How to complete this task:
Nothing outside the range is wanted. Repeat exactly the lines below from the one with "1. The diff, in its order." through the one with "which returns None".
───
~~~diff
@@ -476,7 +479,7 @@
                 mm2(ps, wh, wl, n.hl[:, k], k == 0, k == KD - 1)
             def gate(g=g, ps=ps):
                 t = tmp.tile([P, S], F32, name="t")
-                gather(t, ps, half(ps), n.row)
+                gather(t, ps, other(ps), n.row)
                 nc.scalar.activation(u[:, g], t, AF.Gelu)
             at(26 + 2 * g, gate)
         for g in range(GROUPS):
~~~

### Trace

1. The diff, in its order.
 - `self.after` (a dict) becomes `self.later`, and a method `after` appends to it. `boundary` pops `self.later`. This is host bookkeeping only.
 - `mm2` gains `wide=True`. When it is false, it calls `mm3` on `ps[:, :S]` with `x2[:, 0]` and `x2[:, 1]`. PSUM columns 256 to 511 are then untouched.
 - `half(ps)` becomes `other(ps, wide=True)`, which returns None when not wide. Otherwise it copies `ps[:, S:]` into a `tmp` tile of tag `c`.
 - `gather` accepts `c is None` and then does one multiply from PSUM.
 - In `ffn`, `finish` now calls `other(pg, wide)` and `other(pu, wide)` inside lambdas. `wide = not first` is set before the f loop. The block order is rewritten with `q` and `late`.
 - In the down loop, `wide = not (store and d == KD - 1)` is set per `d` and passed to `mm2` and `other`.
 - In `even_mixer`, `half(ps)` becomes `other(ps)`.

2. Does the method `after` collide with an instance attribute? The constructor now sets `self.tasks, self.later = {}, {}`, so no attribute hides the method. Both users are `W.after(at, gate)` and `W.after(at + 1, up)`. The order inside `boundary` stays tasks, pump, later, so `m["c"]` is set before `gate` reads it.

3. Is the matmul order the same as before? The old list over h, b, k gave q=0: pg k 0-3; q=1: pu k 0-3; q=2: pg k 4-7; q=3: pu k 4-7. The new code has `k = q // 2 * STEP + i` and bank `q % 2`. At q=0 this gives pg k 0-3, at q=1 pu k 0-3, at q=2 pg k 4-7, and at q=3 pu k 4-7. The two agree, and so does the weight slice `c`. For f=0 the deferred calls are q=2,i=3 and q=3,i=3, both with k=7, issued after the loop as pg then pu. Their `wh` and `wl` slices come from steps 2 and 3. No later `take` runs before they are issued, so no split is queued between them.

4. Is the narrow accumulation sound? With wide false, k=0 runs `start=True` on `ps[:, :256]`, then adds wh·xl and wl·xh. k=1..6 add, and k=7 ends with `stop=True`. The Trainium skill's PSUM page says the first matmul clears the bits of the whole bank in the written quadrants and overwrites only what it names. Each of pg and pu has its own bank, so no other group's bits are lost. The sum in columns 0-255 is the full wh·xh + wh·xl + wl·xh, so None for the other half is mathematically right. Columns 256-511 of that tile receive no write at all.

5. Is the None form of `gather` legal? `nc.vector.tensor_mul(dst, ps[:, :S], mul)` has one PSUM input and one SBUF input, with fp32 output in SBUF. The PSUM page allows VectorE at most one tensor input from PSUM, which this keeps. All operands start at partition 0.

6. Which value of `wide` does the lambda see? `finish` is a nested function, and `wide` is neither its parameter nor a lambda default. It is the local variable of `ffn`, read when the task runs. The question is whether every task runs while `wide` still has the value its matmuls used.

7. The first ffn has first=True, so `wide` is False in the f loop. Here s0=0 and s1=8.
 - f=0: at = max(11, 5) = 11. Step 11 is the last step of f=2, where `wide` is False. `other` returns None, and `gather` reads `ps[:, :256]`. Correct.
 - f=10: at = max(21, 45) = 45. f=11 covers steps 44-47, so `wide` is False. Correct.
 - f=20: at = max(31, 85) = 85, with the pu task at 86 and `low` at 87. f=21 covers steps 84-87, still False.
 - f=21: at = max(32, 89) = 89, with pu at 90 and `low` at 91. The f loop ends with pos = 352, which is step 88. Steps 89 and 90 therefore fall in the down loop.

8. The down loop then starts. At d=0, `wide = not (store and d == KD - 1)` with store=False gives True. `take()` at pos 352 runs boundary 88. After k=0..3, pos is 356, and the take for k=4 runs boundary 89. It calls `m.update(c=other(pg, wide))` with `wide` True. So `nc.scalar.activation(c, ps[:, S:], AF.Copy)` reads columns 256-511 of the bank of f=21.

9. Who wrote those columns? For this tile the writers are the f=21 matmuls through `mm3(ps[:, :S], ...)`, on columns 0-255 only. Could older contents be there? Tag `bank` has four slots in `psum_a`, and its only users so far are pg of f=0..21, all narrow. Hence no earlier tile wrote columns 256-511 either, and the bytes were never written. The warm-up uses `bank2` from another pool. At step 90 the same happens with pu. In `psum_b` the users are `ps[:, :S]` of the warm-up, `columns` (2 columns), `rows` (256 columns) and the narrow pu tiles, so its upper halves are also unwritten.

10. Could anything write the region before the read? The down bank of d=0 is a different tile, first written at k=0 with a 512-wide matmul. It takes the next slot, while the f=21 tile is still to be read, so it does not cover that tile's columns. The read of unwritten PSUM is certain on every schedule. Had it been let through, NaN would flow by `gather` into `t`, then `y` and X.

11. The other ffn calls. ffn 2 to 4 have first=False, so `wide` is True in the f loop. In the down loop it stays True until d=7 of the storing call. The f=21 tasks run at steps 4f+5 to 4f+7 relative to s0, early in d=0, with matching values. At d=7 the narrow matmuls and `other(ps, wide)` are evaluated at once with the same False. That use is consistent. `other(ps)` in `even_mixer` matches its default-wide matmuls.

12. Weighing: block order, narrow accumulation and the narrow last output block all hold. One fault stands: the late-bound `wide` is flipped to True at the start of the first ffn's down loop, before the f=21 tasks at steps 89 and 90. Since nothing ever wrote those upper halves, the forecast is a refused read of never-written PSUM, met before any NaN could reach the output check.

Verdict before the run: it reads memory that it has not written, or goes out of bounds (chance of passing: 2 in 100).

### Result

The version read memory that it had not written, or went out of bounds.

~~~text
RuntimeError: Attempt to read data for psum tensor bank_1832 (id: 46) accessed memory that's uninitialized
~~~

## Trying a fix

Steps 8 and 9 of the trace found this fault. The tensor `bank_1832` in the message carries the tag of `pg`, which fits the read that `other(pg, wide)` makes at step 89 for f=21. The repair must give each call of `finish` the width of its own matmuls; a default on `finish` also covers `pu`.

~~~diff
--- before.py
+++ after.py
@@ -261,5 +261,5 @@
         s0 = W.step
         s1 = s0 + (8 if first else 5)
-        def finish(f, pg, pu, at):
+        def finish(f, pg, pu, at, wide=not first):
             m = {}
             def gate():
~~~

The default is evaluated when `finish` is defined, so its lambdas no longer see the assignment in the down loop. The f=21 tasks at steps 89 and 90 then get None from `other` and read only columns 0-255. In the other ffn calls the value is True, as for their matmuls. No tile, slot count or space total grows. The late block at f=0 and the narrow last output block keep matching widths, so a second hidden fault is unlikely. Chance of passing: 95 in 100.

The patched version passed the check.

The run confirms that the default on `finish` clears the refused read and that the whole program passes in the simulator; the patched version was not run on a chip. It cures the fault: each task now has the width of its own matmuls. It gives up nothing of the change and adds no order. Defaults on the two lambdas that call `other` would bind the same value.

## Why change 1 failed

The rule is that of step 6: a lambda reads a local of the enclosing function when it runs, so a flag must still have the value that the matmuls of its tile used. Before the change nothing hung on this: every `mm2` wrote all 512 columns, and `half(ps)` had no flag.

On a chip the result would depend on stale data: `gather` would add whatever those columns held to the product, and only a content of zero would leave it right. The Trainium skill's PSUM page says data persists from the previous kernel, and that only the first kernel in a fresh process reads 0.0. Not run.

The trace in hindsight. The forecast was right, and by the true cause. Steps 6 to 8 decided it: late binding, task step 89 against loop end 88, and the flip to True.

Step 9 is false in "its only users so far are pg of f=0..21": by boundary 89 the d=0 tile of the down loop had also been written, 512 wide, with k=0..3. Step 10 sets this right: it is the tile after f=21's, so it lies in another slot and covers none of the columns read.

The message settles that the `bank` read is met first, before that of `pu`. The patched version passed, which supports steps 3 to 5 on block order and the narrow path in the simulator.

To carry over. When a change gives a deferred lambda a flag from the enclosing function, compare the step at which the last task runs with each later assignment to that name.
───
Final answer:
1. The diff, in its order.
 - `self.after` (a dict) becomes `self.later`, and a method `after` appends to it. `boundary` pops `self.later`. This is host bookkeeping only.
 - `mm2` gains `wide=True`. When it is false, it calls `mm3` on `ps[:, :S]` with `x2[:, 0]` and `x2[:, 1]`. PSUM columns 256 to 511 are then untouched.
 - `half(ps)` becomes `other(ps, wide=True)`, which returns None when not wide. Otherwise it copies `ps[:, S:]` into a `tmp` tile of tag `c`.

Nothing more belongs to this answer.